» EXERCISE INSTRUCTIONS
Set out each line from the following listing that includes the word "moves".

►

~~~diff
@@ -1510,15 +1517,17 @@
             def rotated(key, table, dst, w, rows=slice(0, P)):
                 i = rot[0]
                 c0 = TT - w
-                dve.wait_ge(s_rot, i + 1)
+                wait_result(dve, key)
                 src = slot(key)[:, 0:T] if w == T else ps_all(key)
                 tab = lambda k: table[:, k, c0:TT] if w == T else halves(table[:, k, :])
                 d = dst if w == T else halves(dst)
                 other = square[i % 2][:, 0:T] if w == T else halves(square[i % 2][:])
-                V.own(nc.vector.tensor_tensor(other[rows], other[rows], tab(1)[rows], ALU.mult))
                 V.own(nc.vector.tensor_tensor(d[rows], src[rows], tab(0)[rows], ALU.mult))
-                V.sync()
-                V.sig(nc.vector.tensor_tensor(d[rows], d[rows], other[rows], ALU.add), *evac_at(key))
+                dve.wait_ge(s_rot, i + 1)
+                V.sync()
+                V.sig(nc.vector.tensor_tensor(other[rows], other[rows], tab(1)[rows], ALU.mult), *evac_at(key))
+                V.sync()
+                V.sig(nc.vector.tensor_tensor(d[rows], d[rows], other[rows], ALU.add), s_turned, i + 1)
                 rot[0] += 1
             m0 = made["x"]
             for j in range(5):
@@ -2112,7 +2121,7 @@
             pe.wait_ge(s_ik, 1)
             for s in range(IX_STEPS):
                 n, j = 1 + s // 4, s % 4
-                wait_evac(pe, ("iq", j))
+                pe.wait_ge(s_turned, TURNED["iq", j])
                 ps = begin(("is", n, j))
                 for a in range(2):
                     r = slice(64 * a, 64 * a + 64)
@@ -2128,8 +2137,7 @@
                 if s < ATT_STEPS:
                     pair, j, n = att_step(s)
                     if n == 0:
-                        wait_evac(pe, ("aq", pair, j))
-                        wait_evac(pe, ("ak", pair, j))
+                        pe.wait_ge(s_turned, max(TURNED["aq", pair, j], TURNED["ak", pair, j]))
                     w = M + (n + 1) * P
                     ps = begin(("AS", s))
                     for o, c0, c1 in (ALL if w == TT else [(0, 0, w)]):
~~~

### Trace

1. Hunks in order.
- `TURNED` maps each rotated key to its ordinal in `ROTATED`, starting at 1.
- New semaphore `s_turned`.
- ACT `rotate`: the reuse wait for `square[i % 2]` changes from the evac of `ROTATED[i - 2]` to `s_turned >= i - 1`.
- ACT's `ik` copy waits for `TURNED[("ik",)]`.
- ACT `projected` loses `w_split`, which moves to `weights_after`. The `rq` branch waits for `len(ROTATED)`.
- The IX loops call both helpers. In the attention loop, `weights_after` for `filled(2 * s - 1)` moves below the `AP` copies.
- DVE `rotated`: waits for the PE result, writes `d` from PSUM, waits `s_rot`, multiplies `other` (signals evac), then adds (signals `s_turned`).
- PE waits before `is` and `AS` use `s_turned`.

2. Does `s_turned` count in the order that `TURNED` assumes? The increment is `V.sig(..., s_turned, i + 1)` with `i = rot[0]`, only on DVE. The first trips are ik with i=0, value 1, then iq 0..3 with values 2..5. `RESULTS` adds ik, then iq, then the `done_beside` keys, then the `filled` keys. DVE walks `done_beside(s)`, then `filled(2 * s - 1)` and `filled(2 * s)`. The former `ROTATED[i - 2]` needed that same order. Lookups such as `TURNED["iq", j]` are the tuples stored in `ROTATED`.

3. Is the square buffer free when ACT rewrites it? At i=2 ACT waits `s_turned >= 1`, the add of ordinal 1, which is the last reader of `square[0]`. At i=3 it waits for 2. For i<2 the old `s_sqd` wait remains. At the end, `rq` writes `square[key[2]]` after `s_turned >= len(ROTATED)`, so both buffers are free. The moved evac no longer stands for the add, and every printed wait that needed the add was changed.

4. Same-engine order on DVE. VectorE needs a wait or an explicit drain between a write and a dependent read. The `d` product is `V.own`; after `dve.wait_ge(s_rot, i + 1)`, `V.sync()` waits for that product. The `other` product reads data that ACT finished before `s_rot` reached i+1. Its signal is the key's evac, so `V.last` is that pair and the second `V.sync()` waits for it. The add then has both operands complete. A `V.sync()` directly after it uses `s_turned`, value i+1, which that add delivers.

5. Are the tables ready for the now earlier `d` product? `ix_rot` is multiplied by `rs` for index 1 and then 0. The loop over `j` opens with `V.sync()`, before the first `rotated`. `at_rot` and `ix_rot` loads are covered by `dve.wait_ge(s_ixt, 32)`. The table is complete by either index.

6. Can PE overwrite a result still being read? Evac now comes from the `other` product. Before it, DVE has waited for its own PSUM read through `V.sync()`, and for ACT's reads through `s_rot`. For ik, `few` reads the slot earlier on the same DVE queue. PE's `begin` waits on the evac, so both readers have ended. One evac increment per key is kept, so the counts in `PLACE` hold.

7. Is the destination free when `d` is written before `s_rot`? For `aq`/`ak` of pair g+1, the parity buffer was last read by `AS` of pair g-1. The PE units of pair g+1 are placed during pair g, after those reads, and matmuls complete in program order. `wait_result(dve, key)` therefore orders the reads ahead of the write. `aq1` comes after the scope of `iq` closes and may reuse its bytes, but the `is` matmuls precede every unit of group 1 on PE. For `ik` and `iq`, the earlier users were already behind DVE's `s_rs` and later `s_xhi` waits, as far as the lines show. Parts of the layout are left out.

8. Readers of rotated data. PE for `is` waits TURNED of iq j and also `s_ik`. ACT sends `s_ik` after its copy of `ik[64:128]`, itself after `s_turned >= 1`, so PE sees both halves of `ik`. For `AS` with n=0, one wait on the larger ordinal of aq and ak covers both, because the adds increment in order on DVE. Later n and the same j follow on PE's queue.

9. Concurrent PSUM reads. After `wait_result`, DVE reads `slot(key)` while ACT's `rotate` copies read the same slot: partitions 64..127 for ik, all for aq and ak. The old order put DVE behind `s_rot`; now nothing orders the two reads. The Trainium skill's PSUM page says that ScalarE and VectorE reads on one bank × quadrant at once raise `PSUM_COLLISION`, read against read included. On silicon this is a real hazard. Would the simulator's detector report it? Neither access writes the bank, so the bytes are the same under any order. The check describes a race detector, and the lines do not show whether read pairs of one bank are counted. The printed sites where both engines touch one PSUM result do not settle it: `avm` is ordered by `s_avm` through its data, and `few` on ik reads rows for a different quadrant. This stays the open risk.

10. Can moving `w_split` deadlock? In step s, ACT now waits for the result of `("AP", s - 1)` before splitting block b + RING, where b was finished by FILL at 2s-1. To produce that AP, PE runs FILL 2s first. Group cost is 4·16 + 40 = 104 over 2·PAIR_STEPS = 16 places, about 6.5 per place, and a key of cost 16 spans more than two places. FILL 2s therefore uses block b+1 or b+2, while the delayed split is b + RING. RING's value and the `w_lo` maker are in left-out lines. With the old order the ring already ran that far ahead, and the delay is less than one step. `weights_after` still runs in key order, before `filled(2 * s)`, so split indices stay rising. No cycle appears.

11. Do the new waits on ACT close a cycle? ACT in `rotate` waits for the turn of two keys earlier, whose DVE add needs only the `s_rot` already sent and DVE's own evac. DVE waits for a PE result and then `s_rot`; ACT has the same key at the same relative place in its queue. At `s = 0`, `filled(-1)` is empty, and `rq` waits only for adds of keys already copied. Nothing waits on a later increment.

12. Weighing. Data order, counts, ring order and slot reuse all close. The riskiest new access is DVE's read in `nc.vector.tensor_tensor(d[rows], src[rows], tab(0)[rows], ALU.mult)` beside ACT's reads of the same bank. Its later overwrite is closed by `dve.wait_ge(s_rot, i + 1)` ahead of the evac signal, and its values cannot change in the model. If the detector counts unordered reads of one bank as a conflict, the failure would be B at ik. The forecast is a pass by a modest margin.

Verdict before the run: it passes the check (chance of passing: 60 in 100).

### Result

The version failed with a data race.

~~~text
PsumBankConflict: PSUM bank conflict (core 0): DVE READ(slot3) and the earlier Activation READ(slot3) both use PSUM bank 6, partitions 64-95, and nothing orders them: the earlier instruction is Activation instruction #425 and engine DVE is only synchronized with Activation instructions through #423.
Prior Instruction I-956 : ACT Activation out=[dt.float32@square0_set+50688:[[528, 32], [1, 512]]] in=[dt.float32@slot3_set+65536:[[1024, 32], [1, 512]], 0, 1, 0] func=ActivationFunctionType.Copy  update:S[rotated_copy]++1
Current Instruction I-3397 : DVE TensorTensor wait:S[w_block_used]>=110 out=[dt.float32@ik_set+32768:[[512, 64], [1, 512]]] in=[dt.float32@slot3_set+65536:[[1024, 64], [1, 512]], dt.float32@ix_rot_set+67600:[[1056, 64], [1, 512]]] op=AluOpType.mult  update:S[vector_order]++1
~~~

◄

» THE ANSWER
- ACT `projected` loses `w_split`, which moves to `weights_after`. The `rq` branch waits for `len(ROTATED)`.
- The IX loops call both helpers. In the attention loop, `weights_after` for `filled(2 * s - 1)` moves below the `AP` copies.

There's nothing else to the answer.